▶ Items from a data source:

--- --- ---

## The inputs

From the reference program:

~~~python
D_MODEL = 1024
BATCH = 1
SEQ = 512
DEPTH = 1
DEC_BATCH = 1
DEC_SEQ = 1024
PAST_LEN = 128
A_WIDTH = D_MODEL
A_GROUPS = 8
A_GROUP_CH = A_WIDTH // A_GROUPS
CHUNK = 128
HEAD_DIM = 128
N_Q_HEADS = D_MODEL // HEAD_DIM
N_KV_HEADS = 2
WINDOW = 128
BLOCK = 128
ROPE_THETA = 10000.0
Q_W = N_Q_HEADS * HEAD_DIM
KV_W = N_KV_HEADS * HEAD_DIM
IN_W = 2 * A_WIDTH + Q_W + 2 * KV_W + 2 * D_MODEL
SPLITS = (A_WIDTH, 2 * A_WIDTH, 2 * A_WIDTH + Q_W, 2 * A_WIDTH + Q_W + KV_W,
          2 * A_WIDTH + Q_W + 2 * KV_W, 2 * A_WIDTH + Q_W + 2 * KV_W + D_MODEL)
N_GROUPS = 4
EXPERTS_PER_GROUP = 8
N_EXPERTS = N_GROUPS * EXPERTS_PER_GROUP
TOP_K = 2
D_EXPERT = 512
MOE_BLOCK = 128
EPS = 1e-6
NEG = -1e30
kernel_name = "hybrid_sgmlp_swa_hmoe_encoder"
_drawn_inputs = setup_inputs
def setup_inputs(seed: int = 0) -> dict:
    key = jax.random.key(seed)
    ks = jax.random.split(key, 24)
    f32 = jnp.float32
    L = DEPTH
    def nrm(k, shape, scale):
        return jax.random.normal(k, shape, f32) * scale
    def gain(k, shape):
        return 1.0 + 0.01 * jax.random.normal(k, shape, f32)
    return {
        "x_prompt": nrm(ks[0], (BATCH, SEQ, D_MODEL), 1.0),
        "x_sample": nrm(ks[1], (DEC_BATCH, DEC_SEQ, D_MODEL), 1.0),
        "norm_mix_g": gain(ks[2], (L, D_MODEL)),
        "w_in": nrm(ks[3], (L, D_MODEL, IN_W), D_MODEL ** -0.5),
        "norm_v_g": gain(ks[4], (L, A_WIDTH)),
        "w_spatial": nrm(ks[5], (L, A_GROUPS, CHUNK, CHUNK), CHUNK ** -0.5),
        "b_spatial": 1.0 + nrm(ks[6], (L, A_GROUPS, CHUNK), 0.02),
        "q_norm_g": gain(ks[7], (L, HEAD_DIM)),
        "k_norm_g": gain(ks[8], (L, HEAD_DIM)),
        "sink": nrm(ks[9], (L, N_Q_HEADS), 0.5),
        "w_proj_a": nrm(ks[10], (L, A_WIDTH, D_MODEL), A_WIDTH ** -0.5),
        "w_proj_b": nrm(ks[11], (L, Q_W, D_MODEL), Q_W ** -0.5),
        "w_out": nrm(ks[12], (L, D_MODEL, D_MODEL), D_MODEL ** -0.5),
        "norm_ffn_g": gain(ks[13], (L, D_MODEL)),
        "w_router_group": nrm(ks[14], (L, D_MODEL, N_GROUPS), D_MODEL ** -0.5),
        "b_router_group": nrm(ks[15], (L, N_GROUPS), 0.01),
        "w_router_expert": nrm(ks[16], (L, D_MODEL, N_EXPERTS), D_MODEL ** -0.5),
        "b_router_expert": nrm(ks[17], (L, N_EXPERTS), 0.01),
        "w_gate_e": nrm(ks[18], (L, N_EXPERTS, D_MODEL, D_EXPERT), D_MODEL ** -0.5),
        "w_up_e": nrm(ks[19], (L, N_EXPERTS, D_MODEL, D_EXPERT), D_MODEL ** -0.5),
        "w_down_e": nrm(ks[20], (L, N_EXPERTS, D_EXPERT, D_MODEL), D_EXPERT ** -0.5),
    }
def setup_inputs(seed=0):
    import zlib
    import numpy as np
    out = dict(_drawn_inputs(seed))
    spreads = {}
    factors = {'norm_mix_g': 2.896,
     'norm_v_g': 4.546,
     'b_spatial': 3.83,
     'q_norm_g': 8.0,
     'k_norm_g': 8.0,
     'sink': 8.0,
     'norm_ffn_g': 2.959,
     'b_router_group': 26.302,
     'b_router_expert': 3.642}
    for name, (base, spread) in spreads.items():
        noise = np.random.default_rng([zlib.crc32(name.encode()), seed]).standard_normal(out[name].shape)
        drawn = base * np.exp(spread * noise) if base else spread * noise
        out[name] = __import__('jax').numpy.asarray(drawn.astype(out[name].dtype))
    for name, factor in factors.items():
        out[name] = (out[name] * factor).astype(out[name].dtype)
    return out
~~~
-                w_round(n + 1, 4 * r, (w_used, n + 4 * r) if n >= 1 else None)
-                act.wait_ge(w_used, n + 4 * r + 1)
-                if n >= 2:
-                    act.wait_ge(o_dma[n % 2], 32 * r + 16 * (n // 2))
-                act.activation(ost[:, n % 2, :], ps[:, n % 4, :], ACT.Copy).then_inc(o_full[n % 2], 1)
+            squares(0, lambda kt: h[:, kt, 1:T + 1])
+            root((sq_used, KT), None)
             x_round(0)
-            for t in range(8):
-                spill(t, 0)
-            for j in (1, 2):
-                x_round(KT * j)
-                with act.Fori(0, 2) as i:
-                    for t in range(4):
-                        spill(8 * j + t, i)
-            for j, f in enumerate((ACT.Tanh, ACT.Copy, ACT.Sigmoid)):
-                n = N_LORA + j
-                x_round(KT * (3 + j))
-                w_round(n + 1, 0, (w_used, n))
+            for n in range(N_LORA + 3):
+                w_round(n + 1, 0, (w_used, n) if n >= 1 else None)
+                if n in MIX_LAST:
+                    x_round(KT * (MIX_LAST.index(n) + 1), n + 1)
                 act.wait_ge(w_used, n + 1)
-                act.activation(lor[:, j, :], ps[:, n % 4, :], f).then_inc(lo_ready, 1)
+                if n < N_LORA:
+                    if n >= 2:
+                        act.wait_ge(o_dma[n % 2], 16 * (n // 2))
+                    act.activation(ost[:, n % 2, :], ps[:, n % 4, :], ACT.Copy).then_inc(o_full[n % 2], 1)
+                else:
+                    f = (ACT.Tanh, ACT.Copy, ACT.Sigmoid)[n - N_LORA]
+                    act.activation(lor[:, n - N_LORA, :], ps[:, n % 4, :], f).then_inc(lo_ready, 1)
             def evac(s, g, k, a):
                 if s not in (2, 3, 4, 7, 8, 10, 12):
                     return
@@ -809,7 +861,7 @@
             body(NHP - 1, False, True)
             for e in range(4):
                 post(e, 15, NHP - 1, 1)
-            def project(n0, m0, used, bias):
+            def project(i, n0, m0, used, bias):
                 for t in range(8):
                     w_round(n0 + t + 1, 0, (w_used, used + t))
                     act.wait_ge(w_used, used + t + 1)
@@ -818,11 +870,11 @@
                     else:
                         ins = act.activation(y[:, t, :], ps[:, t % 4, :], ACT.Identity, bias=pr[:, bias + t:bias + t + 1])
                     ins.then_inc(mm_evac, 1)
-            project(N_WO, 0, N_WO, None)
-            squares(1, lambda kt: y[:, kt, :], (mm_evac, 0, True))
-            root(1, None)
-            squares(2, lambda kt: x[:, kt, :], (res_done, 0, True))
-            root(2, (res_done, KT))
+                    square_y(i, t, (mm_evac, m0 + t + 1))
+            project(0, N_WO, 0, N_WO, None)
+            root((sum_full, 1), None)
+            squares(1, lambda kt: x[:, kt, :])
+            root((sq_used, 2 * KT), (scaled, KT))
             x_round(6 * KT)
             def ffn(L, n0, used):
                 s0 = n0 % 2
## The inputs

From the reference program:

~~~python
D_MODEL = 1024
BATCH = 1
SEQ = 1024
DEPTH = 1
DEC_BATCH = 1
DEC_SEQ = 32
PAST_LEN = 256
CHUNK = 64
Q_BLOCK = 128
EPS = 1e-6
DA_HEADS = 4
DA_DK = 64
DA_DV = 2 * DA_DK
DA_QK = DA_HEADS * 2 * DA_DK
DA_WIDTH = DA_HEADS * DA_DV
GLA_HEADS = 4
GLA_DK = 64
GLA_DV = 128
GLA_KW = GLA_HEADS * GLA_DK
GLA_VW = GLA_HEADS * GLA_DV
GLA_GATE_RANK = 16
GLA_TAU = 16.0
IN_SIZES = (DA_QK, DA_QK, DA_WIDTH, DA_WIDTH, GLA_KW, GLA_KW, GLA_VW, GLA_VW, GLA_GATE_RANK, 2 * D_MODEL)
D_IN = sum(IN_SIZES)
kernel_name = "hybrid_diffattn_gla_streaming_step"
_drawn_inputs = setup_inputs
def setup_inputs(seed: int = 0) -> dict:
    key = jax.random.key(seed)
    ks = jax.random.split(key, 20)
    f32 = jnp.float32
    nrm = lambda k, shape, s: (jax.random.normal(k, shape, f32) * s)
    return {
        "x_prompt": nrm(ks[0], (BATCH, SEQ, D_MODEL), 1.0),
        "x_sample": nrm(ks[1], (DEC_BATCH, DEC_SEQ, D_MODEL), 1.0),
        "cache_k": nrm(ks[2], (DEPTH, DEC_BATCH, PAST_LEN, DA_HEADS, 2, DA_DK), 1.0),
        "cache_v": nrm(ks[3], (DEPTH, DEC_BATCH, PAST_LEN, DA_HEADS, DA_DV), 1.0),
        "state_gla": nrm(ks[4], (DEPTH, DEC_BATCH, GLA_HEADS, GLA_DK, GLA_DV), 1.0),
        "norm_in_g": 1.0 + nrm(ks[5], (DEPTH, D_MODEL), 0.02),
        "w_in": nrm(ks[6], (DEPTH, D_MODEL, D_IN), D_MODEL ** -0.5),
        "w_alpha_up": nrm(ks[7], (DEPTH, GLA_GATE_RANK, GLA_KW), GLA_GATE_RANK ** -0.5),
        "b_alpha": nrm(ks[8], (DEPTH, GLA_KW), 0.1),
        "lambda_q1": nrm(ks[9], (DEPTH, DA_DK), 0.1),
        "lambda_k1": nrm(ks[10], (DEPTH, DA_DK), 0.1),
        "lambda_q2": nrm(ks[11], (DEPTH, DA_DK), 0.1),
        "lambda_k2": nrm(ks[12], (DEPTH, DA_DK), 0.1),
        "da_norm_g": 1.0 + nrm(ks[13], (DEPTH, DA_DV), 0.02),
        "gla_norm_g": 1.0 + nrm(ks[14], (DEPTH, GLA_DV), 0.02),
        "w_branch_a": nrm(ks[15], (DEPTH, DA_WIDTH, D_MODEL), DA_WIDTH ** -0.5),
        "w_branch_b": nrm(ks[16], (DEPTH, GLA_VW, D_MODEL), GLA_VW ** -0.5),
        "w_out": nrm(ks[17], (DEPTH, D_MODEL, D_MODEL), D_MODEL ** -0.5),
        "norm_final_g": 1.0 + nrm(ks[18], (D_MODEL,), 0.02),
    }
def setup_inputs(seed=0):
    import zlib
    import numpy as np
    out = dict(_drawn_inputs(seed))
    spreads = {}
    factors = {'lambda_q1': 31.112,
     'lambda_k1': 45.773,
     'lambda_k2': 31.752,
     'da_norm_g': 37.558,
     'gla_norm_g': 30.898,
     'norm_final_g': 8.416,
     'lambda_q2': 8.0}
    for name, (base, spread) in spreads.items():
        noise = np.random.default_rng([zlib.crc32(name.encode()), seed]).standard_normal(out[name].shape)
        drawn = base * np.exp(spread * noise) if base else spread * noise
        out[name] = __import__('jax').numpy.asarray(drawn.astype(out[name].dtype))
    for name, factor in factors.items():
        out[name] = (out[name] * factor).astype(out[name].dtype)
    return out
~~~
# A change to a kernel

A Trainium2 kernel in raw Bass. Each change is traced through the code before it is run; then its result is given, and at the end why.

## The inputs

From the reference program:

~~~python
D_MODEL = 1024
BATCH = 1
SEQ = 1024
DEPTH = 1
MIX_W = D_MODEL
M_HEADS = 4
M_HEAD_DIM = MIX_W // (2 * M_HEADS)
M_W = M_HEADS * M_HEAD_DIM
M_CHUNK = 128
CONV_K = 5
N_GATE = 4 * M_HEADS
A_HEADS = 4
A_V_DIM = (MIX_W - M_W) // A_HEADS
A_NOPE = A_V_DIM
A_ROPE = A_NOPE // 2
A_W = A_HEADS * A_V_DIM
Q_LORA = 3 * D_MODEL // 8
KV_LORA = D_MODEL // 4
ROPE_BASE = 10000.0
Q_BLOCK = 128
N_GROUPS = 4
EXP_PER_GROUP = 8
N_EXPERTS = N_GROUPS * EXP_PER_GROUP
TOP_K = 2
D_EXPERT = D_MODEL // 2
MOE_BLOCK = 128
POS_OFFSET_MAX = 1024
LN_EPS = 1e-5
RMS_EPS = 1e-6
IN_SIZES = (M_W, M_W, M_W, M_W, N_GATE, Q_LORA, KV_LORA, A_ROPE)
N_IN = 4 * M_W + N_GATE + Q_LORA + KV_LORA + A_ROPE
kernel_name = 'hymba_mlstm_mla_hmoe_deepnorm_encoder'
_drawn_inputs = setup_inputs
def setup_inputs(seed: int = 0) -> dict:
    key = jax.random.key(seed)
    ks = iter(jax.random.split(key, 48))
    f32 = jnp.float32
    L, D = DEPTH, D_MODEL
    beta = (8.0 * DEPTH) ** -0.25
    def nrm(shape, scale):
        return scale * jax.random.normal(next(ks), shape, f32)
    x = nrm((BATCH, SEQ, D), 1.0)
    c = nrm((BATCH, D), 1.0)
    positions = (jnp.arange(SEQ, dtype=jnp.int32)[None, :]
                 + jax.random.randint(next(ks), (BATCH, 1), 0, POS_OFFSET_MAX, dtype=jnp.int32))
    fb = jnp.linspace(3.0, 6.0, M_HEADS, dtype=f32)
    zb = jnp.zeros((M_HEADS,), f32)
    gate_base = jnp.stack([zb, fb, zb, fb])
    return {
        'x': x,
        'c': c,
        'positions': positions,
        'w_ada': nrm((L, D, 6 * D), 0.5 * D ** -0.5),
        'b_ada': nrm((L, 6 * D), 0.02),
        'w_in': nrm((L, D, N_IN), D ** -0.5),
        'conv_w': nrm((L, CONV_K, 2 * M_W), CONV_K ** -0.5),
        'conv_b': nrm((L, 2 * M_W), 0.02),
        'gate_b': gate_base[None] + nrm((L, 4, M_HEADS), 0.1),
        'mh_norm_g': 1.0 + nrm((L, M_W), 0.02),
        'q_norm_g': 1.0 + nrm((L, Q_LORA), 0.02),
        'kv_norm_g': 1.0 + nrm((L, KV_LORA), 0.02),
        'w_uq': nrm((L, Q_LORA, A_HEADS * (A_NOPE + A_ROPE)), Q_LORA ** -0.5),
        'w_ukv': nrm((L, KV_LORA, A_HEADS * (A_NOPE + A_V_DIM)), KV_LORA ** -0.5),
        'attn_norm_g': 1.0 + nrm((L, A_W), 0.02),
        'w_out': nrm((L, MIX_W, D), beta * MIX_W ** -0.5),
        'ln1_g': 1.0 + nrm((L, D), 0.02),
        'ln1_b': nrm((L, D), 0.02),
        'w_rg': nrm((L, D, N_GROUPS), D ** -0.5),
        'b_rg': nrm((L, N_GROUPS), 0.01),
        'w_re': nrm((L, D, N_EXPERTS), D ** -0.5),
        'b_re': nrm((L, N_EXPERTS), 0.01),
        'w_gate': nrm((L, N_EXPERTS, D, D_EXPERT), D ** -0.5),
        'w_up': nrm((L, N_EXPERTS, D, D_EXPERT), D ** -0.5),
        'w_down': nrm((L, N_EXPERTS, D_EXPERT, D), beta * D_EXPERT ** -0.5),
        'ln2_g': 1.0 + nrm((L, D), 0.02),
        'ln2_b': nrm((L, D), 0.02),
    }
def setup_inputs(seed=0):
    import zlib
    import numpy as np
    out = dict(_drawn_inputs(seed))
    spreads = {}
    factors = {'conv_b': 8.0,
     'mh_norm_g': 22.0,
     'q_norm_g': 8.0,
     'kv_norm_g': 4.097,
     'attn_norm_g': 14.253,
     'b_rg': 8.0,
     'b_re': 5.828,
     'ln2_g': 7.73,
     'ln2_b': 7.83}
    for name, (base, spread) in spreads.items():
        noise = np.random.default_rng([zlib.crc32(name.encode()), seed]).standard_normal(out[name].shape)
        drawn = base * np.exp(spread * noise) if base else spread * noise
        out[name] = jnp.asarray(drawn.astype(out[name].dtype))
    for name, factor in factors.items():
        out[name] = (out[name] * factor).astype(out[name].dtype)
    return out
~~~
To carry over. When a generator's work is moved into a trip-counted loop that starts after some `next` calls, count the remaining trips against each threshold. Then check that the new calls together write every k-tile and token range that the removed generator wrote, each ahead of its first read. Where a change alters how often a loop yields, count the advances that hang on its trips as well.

--- --- ---

▶ ABOUT THIS EXERCISE:
Go through the records above and, whenever a line includes the word "Sigmoid", copy it.

▶ TASK OUTPUT:
-            for j, f in enumerate((ACT.Tanh, ACT.Copy, ACT.Sigmoid)):
+                    f = (ACT.Tanh, ACT.Copy, ACT.Sigmoid)[n - N_LORA]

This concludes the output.